**The task**
First find the line with "From that version" in the entries below, then set down exactly every line through the line with "2:square_sum 3:exponents 2:norm_mm", that line included.

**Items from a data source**

Segment Open

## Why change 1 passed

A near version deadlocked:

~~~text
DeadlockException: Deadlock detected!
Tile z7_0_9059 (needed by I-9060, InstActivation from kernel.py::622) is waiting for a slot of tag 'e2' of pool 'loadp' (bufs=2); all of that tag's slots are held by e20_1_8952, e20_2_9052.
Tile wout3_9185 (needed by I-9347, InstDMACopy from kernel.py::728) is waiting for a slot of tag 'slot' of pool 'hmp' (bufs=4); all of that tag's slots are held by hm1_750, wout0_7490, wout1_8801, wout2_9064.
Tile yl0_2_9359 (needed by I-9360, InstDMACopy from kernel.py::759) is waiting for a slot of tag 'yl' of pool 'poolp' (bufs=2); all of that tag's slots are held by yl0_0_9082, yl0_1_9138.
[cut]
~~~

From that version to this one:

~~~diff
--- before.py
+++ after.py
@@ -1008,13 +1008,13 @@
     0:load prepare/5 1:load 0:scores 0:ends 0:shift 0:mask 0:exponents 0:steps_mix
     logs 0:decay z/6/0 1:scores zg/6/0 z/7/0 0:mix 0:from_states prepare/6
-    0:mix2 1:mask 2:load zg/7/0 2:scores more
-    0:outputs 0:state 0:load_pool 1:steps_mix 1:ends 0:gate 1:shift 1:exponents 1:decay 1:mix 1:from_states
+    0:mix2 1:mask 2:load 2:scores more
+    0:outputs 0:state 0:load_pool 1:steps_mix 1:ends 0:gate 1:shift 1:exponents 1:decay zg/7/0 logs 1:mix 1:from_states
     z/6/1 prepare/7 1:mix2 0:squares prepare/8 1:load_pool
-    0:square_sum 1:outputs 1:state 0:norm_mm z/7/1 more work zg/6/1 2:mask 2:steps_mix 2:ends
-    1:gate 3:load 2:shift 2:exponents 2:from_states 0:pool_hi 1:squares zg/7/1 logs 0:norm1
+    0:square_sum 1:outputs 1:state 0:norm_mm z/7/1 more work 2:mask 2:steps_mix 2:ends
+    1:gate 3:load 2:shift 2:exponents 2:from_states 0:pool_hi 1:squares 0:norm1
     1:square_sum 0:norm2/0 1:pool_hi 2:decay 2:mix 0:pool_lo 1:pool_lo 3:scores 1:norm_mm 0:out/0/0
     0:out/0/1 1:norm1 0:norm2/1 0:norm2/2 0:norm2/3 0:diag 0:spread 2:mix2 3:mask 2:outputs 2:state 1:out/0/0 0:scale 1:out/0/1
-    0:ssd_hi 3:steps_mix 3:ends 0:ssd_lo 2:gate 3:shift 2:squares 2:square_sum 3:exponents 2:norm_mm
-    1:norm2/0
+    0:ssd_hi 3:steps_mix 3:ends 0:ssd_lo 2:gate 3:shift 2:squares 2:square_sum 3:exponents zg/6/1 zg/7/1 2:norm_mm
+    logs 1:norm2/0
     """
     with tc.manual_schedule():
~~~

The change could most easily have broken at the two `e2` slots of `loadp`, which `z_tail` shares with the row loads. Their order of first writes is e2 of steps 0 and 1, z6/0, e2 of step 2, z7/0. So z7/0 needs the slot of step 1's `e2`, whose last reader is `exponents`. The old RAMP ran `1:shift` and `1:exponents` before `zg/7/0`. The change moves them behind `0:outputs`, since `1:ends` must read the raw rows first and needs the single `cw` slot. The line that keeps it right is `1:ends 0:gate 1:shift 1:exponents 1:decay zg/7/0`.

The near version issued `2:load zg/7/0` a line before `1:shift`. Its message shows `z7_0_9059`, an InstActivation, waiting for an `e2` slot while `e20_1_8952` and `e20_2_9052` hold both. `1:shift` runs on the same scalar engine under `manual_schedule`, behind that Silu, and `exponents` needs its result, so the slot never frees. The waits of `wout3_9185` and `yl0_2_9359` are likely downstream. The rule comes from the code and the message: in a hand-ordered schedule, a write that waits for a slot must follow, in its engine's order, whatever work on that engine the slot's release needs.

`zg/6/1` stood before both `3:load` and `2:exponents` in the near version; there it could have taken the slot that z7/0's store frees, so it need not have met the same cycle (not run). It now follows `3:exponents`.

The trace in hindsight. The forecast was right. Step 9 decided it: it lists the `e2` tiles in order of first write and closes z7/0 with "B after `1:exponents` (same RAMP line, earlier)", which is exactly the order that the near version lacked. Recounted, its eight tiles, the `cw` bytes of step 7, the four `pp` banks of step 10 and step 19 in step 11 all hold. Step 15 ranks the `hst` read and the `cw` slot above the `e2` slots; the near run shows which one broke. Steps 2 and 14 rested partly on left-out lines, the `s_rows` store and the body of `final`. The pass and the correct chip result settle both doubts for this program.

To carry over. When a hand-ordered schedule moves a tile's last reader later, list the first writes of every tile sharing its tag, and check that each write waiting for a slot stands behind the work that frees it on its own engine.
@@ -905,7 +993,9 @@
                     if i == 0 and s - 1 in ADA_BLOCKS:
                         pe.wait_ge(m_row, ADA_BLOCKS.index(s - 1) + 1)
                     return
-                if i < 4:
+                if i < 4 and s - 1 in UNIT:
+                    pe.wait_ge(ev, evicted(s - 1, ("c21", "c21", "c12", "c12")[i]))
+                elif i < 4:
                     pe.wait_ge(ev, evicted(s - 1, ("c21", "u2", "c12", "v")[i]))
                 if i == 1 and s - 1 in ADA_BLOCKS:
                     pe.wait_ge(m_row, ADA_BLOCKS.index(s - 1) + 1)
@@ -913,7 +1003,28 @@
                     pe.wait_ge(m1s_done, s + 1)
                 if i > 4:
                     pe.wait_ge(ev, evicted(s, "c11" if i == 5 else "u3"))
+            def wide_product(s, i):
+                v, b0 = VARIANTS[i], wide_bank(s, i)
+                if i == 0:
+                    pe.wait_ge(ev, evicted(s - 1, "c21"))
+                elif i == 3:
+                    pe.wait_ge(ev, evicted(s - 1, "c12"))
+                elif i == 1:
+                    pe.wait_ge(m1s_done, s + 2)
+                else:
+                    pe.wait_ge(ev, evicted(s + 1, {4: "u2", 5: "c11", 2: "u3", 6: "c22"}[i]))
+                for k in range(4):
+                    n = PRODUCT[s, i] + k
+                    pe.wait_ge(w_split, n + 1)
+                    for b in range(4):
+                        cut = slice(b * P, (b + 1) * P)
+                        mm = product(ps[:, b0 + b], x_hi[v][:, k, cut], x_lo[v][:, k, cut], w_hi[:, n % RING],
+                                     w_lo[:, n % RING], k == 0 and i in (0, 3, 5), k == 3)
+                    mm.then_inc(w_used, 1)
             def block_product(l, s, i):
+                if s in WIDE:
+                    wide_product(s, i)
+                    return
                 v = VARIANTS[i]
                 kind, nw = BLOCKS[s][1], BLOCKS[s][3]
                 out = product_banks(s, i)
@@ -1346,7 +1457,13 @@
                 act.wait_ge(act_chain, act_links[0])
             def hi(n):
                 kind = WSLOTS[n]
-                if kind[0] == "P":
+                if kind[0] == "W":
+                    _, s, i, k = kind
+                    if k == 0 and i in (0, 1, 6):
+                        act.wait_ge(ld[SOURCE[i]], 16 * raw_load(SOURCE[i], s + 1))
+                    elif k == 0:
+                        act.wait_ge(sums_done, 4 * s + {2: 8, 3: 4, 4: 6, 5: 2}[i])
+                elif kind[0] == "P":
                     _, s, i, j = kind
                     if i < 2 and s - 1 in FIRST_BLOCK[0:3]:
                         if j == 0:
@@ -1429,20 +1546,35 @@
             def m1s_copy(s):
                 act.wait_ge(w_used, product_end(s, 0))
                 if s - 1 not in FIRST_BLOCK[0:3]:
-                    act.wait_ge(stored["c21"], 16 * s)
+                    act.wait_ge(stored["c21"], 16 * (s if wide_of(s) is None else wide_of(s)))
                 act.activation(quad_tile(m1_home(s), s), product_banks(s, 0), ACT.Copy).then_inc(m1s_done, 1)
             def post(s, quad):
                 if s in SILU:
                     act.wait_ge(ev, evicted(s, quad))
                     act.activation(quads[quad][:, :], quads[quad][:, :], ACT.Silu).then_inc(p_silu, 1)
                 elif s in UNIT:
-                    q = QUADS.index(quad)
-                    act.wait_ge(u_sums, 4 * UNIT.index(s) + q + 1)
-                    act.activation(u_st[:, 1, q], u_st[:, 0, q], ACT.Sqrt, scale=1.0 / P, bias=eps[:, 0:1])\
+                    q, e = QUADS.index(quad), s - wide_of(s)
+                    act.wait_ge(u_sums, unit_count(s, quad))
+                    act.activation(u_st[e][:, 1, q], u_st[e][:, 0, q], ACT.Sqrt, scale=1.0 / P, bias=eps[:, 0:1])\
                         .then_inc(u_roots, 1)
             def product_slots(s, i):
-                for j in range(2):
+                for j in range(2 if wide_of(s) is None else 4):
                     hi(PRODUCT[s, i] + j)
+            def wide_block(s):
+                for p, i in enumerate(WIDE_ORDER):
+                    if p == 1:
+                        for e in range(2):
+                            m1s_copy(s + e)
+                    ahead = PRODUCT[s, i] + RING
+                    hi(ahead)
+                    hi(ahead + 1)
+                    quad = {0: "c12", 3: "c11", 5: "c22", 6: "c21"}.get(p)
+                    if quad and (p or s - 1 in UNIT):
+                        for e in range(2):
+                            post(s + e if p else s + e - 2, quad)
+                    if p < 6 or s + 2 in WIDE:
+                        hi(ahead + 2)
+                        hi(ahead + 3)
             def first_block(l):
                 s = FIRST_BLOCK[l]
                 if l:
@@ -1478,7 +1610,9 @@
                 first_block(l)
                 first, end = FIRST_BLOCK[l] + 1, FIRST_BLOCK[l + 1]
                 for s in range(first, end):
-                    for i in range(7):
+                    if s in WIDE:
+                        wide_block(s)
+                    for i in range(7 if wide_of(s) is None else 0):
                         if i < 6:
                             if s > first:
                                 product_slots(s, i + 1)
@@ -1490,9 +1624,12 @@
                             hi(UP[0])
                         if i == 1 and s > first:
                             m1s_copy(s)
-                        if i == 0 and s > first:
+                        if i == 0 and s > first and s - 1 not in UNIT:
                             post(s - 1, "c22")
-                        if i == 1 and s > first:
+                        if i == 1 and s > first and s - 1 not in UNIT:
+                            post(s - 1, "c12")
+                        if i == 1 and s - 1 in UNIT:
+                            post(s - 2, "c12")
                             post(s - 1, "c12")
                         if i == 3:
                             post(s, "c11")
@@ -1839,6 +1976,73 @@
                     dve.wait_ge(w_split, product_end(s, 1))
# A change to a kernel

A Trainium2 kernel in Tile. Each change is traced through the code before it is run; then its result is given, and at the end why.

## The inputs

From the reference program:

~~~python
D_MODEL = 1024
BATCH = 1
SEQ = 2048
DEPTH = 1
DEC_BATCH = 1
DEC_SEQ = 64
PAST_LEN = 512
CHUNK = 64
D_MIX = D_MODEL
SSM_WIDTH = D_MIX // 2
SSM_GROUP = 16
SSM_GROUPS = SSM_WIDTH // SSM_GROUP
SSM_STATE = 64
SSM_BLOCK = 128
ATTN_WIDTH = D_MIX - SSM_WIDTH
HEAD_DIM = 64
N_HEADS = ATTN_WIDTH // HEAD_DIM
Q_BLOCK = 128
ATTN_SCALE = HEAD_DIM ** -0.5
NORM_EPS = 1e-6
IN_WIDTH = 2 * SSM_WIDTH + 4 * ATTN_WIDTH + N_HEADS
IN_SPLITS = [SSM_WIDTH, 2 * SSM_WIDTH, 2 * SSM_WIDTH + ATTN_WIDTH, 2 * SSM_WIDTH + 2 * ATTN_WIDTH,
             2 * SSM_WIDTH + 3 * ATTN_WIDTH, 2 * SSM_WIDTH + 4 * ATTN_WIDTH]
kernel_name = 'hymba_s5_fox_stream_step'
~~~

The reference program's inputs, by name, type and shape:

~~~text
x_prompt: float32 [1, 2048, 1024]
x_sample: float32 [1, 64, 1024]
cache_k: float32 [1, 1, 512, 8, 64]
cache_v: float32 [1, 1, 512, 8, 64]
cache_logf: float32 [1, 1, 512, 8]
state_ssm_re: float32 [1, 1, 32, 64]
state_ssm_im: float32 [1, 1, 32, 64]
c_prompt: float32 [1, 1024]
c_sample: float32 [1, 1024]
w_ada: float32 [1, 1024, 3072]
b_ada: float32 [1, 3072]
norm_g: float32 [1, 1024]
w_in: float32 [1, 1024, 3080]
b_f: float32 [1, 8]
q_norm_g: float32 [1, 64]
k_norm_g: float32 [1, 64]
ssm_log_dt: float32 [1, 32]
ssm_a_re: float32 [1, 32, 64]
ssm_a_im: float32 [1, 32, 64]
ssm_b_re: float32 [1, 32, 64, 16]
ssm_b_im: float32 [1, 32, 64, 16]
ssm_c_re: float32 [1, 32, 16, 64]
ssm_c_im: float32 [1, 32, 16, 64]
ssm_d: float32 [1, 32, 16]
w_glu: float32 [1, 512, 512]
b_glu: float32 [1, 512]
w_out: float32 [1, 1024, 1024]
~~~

Segment Closed

**Finished task**
From that version to this one:

~~~diff
--- before.py
+++ after.py
@@ -1008,13 +1008,13 @@
     0:load prepare/5 1:load 0:scores 0:ends 0:shift 0:mask 0:exponents 0:steps_mix
     logs 0:decay z/6/0 1:scores zg/6/0 z/7/0 0:mix 0:from_states prepare/6
-    0:mix2 1:mask 2:load zg/7/0 2:scores more
-    0:outputs 0:state 0:load_pool 1:steps_mix 1:ends 0:gate 1:shift 1:exponents 1:decay 1:mix 1:from_states
+    0:mix2 1:mask 2:load 2:scores more
+    0:outputs 0:state 0:load_pool 1:steps_mix 1:ends 0:gate 1:shift 1:exponents 1:decay zg/7/0 logs 1:mix 1:from_states
     z/6/1 prepare/7 1:mix2 0:squares prepare/8 1:load_pool
-    0:square_sum 1:outputs 1:state 0:norm_mm z/7/1 more work zg/6/1 2:mask 2:steps_mix 2:ends
-    1:gate 3:load 2:shift 2:exponents 2:from_states 0:pool_hi 1:squares zg/7/1 logs 0:norm1
+    0:square_sum 1:outputs 1:state 0:norm_mm z/7/1 more work 2:mask 2:steps_mix 2:ends
+    1:gate 3:load 2:shift 2:exponents 2:from_states 0:pool_hi 1:squares 0:norm1
     1:square_sum 0:norm2/0 1:pool_hi 2:decay 2:mix 0:pool_lo 1:pool_lo 3:scores 1:norm_mm 0:out/0/0
     0:out/0/1 1:norm1 0:norm2/1 0:norm2/2 0:norm2/3 0:diag 0:spread 2:mix2 3:mask 2:outputs 2:state 1:out/0/0 0:scale 1:out/0/1
-    0:ssd_hi 3:steps_mix 3:ends 0:ssd_lo 2:gate 3:shift 2:squares 2:square_sum 3:exponents 2:norm_mm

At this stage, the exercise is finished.